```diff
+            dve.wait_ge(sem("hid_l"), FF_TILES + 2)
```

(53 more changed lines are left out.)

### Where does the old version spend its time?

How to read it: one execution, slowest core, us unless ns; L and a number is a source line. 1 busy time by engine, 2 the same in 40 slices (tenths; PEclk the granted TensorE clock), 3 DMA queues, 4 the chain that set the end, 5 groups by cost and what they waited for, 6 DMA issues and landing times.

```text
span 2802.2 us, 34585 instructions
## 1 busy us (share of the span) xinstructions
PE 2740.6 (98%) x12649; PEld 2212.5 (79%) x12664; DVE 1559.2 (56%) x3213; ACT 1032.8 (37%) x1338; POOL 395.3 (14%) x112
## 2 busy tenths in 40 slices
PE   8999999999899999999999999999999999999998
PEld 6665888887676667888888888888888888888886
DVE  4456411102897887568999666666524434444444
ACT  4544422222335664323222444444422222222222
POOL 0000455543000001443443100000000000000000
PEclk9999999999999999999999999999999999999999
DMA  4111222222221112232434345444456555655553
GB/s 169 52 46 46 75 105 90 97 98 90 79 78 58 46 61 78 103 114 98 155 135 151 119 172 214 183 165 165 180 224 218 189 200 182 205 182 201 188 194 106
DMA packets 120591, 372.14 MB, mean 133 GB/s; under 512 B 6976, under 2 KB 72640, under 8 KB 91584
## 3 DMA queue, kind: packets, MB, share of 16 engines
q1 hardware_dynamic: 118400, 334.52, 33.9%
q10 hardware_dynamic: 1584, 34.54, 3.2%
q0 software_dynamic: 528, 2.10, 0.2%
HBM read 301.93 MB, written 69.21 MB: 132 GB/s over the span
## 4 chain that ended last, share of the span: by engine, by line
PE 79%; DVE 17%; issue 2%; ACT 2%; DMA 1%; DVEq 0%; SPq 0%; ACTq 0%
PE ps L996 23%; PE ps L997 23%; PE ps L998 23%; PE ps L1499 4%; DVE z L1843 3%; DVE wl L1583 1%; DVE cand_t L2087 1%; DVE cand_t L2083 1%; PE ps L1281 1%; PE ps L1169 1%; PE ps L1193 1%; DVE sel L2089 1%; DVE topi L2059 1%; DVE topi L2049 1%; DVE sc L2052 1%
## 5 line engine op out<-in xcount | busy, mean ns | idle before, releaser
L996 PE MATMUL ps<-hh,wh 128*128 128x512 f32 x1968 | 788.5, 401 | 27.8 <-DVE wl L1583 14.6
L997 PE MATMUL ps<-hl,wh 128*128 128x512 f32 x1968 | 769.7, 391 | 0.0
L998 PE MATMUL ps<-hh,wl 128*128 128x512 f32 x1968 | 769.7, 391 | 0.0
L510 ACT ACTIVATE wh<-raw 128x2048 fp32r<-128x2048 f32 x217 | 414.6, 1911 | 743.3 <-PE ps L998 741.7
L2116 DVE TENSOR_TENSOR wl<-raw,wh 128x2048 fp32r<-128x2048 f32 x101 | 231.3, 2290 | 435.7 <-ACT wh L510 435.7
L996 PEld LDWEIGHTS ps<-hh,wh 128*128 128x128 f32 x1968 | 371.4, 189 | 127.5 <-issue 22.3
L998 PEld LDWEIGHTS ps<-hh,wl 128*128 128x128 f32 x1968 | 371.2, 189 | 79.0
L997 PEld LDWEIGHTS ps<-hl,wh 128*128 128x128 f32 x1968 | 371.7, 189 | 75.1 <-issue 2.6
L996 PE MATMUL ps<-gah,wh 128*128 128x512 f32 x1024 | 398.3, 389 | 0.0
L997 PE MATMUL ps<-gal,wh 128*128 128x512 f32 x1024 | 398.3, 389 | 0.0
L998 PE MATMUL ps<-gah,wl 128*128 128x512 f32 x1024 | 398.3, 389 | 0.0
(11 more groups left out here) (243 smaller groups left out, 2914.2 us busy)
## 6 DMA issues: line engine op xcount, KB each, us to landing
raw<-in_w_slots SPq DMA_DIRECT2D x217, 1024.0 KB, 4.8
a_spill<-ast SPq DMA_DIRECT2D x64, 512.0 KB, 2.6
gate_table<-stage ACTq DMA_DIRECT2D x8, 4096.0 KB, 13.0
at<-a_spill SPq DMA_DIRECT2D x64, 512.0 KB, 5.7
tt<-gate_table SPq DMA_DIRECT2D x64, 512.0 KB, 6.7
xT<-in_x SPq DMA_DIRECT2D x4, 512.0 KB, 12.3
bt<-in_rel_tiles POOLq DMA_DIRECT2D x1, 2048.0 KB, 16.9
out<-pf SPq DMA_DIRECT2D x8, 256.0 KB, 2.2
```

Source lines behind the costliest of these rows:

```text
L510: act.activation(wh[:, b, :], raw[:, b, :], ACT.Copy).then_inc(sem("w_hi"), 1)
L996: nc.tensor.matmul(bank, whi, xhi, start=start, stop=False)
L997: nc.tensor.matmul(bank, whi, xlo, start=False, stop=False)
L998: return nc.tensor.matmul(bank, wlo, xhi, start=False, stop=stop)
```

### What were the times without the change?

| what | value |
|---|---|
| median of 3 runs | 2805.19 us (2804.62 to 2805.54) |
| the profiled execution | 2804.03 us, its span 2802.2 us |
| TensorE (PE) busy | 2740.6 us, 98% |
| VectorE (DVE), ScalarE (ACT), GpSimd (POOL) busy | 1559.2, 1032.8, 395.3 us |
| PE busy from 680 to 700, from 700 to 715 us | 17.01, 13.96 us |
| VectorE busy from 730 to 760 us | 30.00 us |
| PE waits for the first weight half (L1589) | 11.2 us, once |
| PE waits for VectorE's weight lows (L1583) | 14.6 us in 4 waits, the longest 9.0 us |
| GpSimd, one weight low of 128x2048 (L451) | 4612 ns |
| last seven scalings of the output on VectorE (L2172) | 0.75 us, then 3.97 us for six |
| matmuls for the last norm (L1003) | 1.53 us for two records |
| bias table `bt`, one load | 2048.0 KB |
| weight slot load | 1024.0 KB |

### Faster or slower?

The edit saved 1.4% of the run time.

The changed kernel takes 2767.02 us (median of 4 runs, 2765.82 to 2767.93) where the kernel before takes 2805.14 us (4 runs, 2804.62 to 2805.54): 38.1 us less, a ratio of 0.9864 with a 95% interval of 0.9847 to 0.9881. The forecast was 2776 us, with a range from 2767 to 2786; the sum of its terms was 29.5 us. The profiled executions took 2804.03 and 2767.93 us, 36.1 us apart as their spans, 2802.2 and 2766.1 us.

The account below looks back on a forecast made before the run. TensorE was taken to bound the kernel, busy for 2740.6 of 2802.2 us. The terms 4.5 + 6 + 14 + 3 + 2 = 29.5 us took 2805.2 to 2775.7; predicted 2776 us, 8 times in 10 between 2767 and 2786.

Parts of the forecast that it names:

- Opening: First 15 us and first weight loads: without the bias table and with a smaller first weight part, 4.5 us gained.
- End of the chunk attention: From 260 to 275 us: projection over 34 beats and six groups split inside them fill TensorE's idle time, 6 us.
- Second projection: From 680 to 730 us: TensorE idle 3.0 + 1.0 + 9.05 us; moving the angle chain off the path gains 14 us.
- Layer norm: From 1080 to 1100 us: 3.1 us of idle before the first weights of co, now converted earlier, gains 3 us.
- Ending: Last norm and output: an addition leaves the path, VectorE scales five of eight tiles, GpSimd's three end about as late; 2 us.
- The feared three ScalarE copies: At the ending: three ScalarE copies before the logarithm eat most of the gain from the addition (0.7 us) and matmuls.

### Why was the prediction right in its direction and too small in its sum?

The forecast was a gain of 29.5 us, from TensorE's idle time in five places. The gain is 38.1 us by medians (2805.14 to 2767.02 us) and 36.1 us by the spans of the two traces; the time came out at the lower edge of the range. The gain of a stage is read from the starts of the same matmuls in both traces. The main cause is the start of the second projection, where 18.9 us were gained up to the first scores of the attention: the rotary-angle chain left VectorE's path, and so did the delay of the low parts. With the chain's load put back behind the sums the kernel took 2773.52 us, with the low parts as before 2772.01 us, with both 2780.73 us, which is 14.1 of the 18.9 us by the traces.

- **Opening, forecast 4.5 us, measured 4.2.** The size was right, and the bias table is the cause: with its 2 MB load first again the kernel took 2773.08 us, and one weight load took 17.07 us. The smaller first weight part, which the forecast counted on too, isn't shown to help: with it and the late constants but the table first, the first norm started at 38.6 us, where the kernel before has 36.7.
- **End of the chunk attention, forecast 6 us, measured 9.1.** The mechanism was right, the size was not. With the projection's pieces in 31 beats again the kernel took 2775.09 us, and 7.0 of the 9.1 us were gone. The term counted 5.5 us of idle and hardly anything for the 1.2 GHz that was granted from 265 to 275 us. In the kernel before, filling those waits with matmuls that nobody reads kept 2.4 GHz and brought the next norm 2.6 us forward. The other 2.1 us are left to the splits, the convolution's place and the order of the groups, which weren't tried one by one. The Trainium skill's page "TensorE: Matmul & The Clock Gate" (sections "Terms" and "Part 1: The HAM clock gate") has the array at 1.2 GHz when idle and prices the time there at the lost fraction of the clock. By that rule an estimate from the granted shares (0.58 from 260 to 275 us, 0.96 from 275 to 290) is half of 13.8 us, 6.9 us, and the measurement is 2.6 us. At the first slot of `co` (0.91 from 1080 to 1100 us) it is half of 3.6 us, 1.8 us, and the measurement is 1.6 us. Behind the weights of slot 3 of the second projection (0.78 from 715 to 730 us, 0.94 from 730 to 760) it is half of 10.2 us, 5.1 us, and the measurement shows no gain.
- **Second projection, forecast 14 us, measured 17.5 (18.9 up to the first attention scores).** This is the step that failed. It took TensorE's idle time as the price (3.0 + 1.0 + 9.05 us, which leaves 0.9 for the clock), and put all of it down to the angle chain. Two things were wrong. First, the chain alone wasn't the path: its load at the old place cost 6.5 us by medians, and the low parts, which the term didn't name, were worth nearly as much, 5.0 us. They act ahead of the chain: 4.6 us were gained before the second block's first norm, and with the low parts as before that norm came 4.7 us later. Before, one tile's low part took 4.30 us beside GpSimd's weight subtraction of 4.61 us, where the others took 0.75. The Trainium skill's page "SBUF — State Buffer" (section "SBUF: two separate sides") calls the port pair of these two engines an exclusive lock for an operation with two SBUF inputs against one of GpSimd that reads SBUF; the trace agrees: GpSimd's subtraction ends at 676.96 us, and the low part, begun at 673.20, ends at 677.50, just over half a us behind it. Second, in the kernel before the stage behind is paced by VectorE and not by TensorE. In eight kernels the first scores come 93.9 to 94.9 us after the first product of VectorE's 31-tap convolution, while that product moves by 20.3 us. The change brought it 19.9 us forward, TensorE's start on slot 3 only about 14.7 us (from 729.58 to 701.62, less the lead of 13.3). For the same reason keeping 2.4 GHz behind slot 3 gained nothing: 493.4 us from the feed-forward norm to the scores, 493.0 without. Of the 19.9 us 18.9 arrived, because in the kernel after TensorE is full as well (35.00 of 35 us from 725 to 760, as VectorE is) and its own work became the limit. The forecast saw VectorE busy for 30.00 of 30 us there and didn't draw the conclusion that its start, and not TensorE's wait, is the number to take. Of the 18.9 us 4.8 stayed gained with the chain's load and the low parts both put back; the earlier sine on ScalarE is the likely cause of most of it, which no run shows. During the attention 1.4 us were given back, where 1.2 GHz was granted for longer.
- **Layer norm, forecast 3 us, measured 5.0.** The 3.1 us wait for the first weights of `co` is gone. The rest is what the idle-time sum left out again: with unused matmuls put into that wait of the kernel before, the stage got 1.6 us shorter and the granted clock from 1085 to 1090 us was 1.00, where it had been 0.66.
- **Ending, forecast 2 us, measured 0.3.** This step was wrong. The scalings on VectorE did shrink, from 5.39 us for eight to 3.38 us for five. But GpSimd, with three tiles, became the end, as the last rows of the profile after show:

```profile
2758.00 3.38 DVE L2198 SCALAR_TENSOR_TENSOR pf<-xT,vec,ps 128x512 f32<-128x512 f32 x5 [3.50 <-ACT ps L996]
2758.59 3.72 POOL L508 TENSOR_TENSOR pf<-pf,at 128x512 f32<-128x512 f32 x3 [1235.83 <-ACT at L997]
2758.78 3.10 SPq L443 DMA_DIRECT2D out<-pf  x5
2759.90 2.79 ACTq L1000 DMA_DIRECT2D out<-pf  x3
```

* [What you will do] Send back an exact copy of only the lines from the line with "- Opening: First" up to and including the line with "### Why was" in the data above.

* [Result of this task]
- Opening: First 15 us and first weight loads: without the bias table and with a smaller first weight part, 4.5 us gained.
- End of the chunk attention: From 260 to 275 us: projection over 34 beats and six groups split inside them fill TensorE's idle time, 6 us.
- Second projection: From 680 to 730 us: TensorE idle 3.0 + 1.0 + 9.05 us; moving the angle chain off the path gains 14 us.
- Layer norm: From 1080 to 1100 us: 3.1 us of idle before the first weights of co, now converted earlier, gains 3 us.
- Ending: Last norm and output: an addition leaves the path, VectorE scales five of eight tiles, GpSimd's three end about as late; 2 us.
- The feared three ScalarE copies: At the ending: three ScalarE copies before the logarithm eat most of the gain from the addition (0.7 us) and matmuls.

### Why was the prediction right in its direction and too small in its sum?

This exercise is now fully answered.